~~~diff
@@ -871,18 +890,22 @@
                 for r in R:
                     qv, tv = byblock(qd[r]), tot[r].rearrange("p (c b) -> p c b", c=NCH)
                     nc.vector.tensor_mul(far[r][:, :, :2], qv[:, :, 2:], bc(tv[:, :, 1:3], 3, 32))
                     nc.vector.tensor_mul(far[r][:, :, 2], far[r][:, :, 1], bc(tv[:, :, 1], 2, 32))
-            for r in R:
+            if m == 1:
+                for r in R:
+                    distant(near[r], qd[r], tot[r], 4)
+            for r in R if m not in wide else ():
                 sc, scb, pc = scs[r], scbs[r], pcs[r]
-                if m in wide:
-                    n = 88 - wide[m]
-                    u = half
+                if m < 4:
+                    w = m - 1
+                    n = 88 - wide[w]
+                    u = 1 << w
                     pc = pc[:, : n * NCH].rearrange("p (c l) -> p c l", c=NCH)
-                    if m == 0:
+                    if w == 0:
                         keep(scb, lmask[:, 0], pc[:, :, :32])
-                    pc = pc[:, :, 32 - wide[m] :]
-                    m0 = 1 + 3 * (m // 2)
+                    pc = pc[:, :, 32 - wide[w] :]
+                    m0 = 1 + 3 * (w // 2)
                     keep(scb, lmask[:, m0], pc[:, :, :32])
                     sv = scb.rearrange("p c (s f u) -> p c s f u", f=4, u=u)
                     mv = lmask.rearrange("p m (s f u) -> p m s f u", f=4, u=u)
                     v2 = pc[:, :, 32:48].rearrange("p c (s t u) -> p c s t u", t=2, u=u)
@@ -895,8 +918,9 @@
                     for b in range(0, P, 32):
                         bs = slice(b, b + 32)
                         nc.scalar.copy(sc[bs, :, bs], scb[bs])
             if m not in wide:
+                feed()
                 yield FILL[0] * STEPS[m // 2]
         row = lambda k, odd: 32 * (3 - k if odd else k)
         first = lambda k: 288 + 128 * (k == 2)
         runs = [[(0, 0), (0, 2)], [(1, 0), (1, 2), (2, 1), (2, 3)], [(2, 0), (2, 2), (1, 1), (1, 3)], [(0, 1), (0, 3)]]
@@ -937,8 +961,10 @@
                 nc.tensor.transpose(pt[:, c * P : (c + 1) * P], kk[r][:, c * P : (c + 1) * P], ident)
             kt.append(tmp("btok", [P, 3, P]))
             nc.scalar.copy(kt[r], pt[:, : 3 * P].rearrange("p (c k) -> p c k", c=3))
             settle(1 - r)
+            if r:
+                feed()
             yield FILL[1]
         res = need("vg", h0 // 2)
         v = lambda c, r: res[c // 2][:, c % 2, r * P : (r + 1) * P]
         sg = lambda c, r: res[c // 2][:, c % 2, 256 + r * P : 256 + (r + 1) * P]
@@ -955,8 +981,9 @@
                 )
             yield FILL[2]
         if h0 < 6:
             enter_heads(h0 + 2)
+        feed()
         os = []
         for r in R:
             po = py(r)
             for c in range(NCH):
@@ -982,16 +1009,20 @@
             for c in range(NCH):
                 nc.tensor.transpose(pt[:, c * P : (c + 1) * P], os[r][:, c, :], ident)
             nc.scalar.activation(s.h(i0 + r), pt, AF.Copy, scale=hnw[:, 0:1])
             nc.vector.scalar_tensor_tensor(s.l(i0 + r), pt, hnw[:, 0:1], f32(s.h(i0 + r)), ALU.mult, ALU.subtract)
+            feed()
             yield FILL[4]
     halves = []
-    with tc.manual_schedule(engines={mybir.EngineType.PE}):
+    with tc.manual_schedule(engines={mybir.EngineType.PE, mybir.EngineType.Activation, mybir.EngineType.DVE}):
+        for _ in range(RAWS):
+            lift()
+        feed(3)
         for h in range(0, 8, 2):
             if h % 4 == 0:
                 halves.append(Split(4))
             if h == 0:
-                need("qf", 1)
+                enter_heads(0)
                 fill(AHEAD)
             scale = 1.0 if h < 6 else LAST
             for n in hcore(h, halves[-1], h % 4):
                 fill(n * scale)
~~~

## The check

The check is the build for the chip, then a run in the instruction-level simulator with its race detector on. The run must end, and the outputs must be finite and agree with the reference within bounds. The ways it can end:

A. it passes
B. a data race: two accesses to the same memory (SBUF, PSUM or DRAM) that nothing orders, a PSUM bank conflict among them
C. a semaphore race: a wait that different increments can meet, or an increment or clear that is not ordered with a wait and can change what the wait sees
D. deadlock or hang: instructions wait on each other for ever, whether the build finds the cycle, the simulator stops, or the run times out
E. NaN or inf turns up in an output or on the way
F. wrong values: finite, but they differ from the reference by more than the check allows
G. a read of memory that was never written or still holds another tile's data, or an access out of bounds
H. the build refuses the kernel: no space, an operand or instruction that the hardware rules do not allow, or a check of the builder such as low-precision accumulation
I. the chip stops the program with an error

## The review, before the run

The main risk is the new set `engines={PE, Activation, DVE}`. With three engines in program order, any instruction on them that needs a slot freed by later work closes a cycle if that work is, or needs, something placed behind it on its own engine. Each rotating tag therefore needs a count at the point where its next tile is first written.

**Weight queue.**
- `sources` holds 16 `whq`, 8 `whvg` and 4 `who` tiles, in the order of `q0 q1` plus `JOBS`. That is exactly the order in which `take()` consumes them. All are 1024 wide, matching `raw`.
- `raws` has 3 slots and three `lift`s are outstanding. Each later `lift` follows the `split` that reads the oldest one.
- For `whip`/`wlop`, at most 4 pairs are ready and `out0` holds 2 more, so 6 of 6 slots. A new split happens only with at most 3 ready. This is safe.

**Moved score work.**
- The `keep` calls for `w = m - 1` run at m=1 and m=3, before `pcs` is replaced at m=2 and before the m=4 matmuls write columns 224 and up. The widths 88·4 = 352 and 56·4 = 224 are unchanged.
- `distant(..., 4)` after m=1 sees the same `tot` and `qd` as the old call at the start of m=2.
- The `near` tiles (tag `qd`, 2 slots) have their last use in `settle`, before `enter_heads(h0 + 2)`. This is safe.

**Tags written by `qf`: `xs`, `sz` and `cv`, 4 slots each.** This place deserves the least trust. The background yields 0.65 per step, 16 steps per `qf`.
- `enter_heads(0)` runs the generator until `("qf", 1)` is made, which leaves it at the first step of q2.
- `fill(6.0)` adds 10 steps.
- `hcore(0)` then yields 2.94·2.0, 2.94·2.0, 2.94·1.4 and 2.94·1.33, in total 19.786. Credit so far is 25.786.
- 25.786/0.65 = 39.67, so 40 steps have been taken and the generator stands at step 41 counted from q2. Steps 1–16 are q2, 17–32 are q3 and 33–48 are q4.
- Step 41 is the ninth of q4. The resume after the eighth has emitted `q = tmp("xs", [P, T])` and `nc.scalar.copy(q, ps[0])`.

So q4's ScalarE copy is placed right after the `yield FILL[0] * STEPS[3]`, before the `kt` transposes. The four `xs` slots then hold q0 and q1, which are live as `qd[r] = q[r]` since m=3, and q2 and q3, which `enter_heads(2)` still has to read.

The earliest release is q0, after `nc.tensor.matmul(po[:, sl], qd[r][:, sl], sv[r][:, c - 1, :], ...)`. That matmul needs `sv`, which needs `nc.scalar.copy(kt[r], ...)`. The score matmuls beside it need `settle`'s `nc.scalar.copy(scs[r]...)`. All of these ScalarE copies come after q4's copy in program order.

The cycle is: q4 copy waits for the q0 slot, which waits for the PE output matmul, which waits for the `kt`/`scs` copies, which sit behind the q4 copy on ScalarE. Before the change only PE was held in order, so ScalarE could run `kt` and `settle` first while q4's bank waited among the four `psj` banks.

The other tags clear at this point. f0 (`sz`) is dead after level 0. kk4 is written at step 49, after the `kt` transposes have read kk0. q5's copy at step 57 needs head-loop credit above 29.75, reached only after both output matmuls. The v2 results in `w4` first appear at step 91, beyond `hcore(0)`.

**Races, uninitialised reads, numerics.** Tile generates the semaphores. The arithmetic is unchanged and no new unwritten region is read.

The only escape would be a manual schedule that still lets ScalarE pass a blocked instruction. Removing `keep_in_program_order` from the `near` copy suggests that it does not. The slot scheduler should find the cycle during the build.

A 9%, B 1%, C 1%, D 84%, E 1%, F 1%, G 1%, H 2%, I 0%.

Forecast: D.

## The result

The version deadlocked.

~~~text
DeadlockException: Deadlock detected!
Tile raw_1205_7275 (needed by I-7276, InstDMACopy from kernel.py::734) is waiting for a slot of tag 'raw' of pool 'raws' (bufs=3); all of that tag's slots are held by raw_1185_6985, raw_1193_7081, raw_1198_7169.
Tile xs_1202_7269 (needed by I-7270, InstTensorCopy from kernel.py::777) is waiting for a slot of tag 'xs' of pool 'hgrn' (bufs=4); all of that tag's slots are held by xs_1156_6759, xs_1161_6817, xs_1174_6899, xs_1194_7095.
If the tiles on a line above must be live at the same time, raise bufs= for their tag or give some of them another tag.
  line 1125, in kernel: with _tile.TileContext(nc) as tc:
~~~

### PROBLEM TO SOLVE
Working from the material above, restate word for word the lines between the line with "224 are unchanged." and the line with "So q4's ScalarE", both included, and only those.

### COMPLETED EXERCISE
- The `keep` calls for `w = m - 1` run at m=1 and m=3, before `pcs` is replaced at m=2 and before the m=4 matmuls write columns 224 and up. The widths 88·4 = 352 and 56·4 = 224 are unchanged.
- `distant(..., 4)` after m=1 sees the same `tot` and `qd` as the old call at the start of m=2.
- The `near` tiles (tag `qd`, 2 slots) have their last use in `settle`, before `enter_heads(h0 + 2)`. This is safe.

**Tags written by `qf`: `xs`, `sz` and `cv`, 4 slots each.** This place deserves the least trust. The background yields 0.65 per step, 16 steps per `qf`.
- `enter_heads(0)` runs the generator until `("qf", 1)` is made, which leaves it at the first step of q2.
- `fill(6.0)` adds 10 steps.
- `hcore(0)` then yields 2.94·2.0, 2.94·2.0, 2.94·1.4 and 2.94·1.33, in total 19.786. Credit so far is 25.786.
- 25.786/0.65 = 39.67, so 40 steps have been taken and the generator stands at step 41 counted from q2. Steps 1–16 are q2, 17–32 are q3 and 33–48 are q4.
- Step 41 is the ninth of q4. The resume after the eighth has emitted `q = tmp("xs", [P, T])` and `nc.scalar.copy(q, ps[0])`.

So q4's ScalarE copy is placed right after the `yield FILL[0] * STEPS[3]`, before the `kt` transposes. The four `xs` slots then hold q0 and q1, which are live as `qd[r] = q[r]` since m=3, and q2 and q3, which `enter_heads(2)` still has to read.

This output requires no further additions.